_Source records_
----

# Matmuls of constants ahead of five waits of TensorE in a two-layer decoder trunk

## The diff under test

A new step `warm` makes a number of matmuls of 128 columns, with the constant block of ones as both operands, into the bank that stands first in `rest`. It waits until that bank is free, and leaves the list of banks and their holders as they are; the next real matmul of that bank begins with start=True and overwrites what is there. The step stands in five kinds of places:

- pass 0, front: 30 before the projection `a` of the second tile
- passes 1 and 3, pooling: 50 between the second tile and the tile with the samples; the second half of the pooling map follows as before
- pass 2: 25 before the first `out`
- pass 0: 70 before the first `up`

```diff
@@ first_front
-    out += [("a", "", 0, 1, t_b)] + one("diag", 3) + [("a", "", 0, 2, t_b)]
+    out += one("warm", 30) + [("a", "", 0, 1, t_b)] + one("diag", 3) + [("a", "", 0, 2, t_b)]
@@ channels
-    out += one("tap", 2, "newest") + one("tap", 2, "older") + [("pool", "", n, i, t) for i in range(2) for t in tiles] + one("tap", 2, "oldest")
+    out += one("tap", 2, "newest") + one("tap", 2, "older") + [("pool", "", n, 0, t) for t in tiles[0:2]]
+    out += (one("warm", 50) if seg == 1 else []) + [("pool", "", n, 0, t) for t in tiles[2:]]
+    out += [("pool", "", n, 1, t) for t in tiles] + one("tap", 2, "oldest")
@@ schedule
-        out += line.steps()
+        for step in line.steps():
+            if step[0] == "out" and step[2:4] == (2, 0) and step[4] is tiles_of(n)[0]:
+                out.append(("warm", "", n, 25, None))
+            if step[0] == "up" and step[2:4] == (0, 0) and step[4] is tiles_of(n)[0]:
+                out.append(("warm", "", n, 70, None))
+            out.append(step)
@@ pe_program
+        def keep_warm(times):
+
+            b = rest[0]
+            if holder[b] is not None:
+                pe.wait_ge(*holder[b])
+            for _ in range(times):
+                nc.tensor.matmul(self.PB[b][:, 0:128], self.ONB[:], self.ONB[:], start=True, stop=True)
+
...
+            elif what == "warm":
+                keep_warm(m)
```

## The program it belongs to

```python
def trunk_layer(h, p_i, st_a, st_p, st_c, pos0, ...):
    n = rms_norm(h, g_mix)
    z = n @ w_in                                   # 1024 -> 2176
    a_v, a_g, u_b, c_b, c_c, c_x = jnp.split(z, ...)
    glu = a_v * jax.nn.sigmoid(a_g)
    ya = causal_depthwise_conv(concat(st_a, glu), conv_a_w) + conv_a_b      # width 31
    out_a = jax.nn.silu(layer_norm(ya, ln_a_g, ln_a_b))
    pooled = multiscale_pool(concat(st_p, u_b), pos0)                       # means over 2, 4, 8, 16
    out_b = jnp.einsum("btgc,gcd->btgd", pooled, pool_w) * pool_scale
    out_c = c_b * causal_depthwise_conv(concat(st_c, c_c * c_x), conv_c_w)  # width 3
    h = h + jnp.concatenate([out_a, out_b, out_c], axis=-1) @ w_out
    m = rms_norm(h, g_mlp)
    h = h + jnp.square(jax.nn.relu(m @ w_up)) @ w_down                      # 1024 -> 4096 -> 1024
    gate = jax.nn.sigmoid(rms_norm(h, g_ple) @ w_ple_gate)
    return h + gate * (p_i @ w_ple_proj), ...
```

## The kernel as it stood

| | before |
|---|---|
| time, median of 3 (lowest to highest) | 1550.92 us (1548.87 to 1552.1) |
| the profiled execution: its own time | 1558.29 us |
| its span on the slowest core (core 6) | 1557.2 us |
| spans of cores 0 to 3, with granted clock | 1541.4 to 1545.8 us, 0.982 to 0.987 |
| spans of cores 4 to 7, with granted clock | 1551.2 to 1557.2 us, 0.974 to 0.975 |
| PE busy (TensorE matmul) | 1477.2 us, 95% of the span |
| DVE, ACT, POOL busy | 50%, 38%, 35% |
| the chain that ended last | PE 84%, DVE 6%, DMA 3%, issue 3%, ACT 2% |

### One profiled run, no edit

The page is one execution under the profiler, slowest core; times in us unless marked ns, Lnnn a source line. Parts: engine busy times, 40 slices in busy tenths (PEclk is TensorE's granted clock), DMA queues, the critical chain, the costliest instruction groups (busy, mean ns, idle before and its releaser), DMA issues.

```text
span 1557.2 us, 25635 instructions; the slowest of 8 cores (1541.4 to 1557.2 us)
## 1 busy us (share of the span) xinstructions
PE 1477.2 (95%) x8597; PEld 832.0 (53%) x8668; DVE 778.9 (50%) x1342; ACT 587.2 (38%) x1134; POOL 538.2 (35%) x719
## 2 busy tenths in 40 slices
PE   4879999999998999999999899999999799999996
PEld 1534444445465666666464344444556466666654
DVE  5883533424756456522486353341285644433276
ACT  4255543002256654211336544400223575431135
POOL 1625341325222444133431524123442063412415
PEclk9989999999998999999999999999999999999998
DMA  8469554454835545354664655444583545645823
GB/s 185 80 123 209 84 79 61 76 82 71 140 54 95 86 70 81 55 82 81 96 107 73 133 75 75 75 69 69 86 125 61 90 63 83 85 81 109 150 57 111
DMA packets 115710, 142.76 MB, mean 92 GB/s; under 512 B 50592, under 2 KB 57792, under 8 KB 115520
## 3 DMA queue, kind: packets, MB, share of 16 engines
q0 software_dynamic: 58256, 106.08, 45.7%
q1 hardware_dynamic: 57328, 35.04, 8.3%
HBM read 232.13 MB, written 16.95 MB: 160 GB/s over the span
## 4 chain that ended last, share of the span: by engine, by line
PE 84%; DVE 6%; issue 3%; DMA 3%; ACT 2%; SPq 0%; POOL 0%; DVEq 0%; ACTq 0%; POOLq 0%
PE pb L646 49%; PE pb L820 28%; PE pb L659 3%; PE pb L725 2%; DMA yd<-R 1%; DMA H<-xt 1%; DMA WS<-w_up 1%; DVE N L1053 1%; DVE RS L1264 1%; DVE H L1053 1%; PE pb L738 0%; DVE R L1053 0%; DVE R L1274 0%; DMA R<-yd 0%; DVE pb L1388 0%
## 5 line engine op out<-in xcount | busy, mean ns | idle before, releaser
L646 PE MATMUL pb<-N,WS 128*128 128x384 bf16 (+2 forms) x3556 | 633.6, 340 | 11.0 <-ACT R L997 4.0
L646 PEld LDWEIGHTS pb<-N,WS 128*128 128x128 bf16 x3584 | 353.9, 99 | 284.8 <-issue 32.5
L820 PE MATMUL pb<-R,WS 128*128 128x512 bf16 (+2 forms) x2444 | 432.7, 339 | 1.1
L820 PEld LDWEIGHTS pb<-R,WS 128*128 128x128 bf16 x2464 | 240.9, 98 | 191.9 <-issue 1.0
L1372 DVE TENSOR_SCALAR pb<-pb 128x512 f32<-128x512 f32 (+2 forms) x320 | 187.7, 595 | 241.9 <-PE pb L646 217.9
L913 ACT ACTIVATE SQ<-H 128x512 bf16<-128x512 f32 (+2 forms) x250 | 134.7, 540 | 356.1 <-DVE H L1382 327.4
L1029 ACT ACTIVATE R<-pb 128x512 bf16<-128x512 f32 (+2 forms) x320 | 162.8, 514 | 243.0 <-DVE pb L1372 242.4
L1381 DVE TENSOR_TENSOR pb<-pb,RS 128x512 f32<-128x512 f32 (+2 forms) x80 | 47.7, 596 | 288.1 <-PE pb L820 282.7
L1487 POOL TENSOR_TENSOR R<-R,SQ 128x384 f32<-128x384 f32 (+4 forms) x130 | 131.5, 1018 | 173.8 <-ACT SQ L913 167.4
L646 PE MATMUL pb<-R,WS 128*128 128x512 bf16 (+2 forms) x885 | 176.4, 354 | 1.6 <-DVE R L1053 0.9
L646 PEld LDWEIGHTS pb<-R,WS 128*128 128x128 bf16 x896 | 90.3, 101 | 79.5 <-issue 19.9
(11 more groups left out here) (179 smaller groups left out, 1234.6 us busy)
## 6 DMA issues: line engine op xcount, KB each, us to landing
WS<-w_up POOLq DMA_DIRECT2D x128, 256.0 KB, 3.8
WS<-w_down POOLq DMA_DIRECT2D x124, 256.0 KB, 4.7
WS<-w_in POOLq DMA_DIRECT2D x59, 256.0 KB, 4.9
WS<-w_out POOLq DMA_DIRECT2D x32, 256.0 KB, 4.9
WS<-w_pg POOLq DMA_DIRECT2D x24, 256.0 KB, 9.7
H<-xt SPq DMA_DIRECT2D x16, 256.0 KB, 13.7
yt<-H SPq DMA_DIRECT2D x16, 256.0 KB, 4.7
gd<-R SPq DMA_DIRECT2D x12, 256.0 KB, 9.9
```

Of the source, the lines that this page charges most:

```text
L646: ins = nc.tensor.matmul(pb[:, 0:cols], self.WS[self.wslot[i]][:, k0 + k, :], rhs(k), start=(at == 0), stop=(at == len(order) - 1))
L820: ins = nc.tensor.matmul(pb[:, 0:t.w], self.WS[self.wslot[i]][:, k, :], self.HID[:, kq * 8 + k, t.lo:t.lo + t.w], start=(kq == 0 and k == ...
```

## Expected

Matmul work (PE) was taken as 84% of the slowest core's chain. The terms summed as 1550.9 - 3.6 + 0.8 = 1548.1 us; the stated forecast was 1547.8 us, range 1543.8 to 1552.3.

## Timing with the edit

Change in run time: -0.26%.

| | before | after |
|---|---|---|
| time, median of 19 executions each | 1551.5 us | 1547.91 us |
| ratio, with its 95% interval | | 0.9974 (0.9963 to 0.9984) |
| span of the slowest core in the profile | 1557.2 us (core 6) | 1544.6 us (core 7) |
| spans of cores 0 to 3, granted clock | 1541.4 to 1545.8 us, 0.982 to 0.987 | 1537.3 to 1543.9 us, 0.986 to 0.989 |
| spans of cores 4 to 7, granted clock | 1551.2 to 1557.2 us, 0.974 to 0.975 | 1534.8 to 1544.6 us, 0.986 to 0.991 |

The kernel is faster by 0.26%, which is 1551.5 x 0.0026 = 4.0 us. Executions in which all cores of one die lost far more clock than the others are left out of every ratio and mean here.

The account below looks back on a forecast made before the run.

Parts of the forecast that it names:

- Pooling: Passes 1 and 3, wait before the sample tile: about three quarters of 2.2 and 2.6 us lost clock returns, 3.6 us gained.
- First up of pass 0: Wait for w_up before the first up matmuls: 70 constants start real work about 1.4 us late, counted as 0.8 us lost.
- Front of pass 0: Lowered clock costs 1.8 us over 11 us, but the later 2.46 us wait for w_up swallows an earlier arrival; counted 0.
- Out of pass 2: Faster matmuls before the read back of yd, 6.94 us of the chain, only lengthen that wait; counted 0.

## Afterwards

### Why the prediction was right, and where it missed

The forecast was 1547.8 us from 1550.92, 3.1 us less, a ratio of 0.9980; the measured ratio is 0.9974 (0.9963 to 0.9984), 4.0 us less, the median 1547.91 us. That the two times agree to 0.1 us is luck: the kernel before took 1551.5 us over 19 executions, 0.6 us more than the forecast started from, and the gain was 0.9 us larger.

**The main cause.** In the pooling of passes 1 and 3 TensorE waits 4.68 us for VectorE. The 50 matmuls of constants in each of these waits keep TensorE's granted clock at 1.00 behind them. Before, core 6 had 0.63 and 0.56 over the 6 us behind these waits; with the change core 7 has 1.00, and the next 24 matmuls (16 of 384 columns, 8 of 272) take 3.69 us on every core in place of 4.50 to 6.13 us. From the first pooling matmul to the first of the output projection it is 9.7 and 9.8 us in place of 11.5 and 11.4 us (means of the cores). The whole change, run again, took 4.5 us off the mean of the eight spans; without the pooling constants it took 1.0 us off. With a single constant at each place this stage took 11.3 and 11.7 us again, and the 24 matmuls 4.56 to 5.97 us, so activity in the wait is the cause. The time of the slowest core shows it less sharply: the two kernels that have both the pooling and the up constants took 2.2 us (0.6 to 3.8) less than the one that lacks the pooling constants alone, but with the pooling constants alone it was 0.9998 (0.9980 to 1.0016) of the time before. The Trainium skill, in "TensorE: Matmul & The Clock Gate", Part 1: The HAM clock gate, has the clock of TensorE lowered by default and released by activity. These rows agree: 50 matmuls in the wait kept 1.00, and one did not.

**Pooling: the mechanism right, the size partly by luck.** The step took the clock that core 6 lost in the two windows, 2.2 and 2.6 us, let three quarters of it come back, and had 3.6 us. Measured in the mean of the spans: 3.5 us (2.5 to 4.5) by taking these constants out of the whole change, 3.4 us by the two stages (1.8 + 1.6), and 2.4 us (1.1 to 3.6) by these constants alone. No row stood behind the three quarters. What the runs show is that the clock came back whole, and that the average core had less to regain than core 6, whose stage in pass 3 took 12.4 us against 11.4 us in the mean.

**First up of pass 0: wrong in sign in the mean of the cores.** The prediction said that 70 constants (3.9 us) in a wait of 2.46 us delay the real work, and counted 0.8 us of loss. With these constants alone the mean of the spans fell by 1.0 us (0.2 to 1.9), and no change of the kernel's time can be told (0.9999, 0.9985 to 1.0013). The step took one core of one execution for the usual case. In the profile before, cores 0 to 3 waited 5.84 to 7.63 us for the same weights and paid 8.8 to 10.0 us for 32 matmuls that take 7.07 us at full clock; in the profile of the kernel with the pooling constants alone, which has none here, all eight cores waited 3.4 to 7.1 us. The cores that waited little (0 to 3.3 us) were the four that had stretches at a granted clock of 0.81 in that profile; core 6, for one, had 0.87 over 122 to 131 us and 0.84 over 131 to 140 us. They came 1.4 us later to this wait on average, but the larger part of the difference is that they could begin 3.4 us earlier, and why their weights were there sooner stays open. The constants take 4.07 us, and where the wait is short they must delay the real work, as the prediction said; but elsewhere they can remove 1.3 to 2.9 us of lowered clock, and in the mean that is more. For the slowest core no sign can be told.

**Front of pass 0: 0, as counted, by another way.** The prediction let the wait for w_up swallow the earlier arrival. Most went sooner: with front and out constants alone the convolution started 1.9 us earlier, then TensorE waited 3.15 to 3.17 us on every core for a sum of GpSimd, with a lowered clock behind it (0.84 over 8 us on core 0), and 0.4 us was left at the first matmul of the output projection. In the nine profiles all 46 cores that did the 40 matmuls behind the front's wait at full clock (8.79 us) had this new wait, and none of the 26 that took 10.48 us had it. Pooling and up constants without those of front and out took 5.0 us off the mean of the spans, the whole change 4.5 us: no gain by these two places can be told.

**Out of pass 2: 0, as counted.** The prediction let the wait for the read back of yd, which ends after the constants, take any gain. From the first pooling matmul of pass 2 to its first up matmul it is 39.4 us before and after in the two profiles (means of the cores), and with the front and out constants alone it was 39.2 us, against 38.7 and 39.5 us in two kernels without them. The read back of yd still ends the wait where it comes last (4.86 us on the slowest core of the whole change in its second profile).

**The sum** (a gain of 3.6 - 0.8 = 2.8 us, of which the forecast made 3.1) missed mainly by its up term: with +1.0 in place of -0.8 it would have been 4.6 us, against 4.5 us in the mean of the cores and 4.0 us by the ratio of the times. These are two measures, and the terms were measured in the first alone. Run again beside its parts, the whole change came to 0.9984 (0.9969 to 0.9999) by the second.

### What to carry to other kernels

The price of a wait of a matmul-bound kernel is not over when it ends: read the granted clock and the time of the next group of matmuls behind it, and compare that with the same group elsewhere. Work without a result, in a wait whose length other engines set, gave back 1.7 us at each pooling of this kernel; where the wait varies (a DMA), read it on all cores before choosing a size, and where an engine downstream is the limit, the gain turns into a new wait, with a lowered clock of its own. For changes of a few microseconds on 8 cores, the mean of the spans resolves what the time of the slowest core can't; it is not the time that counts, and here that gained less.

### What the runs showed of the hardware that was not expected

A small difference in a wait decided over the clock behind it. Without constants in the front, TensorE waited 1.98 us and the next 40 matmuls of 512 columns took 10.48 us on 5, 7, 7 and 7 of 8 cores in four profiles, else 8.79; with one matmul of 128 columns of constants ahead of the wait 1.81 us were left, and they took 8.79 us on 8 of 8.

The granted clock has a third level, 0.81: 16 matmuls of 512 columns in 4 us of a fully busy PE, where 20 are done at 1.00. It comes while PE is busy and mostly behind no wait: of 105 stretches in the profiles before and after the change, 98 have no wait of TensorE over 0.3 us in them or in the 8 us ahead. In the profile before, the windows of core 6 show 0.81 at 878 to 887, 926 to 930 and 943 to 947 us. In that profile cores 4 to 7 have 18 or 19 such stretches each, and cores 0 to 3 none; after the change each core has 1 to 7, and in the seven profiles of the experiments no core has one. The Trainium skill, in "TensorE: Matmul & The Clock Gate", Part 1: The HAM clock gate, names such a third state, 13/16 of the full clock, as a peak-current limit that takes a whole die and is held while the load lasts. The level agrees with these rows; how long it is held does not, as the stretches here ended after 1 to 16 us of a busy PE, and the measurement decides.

----

_Exercise aim_
Make a copy of each line in the records that has the word "range".

_Solution below_
-    out += one("tap", 2, "newest") + one("tap", 2, "older") + [("pool", "", n, i, t) for i in range(2) for t in tiles] + one("tap", 2, "oldest")
+            for _ in range(times):
Matmul work (PE) was taken as 84% of the slowest core's chain. The terms summed as 1550.9 - 3.6 + 0.8 = 1548.1 us; the stated forecast was 1547.8 us, range 1543.8 to 1552.3.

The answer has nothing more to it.